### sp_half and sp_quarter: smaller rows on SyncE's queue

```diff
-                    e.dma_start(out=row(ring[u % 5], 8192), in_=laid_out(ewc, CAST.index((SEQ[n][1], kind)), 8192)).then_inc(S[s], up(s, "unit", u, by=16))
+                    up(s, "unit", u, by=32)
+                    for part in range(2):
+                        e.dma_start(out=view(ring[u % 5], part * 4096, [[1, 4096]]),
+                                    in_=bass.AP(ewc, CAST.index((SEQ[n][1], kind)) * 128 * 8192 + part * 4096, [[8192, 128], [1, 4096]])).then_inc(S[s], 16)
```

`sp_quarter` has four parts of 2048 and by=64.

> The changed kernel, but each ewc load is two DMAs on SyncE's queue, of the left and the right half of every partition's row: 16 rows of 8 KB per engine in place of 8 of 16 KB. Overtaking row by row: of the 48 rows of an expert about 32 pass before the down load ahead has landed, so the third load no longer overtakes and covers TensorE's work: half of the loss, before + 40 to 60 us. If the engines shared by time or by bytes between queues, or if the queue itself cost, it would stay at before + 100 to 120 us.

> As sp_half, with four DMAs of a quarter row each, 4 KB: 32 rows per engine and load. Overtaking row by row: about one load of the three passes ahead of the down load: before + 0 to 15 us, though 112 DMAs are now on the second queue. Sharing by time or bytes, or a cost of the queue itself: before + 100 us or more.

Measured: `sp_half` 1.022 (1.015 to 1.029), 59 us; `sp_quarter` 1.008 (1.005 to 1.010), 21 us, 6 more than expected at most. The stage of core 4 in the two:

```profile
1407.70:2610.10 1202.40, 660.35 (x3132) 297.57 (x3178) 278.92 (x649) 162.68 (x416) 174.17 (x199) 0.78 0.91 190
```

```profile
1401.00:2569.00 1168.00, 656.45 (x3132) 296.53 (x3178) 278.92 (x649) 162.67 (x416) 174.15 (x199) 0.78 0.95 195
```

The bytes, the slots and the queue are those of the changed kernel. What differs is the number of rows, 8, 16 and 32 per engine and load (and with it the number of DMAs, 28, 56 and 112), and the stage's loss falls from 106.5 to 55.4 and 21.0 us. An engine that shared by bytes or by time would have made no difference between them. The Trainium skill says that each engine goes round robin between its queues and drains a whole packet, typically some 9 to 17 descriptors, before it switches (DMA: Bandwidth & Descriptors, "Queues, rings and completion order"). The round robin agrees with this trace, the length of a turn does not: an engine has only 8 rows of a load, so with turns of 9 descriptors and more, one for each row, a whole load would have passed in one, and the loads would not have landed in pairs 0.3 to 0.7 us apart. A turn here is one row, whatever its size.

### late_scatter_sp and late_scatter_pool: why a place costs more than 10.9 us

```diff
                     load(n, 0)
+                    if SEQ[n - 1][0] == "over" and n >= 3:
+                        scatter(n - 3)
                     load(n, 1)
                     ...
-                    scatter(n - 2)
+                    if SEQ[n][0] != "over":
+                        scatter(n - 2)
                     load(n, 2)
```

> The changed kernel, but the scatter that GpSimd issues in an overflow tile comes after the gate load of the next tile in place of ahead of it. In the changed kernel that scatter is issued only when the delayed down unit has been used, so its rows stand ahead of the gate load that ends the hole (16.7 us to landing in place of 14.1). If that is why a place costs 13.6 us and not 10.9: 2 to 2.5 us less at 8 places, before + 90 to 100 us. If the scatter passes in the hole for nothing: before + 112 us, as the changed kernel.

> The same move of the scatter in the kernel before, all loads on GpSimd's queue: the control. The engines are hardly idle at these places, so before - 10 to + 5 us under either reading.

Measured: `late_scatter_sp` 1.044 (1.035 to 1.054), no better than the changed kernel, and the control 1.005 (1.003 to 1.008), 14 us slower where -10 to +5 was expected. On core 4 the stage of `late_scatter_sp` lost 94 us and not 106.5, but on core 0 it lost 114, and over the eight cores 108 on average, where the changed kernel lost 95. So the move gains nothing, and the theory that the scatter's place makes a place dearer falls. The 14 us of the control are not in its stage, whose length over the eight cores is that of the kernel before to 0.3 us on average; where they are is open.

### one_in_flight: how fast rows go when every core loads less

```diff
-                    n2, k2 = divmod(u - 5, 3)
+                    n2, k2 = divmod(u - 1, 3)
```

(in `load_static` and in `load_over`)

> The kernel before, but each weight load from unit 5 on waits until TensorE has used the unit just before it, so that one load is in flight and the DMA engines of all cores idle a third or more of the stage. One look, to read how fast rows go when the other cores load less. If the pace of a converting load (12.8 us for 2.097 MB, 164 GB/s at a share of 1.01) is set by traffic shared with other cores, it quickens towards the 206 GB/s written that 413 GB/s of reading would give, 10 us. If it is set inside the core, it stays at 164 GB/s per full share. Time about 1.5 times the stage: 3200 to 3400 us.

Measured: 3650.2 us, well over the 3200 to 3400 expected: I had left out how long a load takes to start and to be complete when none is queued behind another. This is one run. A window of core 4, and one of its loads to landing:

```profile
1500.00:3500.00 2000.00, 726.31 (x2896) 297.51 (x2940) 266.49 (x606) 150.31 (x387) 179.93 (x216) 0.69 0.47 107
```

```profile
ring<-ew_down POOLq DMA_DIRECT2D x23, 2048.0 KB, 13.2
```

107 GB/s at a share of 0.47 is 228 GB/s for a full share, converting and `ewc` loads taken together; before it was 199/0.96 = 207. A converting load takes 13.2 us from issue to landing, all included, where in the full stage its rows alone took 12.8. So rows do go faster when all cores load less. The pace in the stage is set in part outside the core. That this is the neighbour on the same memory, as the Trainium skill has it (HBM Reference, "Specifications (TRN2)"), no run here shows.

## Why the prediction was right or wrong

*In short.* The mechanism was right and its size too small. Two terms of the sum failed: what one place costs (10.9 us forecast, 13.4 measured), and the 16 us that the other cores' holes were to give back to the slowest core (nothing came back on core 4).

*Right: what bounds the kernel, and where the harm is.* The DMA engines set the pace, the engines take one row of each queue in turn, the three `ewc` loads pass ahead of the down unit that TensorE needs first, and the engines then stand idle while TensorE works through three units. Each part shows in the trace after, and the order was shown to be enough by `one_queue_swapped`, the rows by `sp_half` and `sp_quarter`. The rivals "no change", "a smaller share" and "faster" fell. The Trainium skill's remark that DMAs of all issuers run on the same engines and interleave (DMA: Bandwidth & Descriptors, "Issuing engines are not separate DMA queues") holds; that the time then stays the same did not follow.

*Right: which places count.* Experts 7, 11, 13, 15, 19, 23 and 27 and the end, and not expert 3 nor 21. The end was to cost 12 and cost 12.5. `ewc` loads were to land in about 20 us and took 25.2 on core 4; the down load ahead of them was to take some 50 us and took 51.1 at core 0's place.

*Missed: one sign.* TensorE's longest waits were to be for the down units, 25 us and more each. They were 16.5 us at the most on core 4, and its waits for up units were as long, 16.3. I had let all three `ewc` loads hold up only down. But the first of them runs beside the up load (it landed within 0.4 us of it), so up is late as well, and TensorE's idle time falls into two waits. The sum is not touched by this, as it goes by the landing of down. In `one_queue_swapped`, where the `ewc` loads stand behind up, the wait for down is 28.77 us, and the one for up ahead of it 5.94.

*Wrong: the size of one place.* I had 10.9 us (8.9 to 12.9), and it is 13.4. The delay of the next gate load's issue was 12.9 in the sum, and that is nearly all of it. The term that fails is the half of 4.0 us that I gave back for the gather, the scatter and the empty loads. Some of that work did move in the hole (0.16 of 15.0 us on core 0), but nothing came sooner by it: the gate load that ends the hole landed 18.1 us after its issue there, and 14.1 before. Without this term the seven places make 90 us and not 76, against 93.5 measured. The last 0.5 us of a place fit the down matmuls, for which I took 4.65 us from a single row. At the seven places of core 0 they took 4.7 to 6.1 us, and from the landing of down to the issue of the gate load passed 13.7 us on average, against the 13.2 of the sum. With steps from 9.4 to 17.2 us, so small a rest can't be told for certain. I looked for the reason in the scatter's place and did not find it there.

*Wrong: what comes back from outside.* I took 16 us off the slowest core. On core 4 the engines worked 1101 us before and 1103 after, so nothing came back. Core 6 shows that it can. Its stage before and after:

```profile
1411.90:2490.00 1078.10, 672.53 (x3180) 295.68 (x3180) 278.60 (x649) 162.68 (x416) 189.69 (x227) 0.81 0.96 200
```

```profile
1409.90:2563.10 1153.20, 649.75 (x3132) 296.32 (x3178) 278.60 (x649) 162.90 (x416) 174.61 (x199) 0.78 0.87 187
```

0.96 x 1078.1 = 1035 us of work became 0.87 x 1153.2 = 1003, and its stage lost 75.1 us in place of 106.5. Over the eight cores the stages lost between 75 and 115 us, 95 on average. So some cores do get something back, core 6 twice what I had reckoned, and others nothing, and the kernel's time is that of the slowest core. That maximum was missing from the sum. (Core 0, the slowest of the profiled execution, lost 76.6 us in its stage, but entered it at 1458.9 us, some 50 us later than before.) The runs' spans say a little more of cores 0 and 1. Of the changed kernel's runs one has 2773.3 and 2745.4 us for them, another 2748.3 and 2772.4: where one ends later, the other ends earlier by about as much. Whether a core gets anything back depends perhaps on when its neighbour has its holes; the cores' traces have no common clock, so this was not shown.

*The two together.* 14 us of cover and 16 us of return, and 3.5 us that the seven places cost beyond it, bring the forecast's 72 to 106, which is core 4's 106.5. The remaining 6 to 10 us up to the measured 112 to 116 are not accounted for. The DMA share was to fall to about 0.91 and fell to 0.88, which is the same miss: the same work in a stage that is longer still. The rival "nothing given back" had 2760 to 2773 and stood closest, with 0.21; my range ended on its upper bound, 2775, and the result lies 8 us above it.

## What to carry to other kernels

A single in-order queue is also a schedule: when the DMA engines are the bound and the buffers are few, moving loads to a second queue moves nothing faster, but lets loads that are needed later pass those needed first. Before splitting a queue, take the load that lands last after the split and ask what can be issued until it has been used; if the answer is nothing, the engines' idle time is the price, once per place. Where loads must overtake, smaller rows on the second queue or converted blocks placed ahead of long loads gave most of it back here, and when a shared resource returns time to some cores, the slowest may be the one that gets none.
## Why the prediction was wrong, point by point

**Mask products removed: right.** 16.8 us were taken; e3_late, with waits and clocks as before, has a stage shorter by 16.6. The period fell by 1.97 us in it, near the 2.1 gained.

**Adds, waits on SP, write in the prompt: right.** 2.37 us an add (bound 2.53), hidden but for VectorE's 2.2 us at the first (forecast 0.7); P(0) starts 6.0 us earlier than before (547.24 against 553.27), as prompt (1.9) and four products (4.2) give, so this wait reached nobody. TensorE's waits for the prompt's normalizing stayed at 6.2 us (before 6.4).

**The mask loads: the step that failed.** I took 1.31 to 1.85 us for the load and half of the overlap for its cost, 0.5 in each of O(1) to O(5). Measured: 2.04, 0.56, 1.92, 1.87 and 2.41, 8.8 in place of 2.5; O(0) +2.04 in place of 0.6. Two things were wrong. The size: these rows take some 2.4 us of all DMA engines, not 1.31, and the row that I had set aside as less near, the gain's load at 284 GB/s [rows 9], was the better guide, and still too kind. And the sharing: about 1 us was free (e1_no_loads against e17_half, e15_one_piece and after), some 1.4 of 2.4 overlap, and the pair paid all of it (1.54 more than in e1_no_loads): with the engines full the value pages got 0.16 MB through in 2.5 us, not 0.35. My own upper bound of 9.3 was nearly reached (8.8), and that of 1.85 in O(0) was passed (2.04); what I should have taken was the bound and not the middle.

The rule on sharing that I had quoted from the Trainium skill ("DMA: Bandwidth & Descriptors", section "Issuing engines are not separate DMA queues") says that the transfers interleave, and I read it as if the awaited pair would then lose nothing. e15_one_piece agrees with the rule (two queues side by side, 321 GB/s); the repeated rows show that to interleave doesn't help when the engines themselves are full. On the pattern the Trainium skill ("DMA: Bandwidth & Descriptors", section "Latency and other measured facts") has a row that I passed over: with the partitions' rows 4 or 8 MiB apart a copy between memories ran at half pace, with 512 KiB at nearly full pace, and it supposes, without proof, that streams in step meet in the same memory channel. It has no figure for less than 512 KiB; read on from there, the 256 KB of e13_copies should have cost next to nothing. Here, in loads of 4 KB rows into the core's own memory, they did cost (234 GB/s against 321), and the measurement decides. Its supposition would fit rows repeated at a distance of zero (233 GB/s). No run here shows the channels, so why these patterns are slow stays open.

→ EXERCISE GOAL:
Return each line of the data above that includes the word "products".

→ RESULT BELOW:
**Mask products removed: right.** 16.8 us were taken; e3_late, with waits and clocks as before, has a stage shorter by 16.6. The period fell by 1.97 us in it, near the 2.1 gained.
**Adds, waits on SP, write in the prompt: right.** 2.37 us an add (bound 2.53), hidden but for VectorE's 2.2 us at the first (forecast 0.7); P(0) starts 6.0 us earlier than before (547.24 against 553.27), as prompt (1.9) and four products (4.2) give, so this wait reached nobody. TensorE's waits for the prompt's normalizing stayed at 6.2 us (before 6.4).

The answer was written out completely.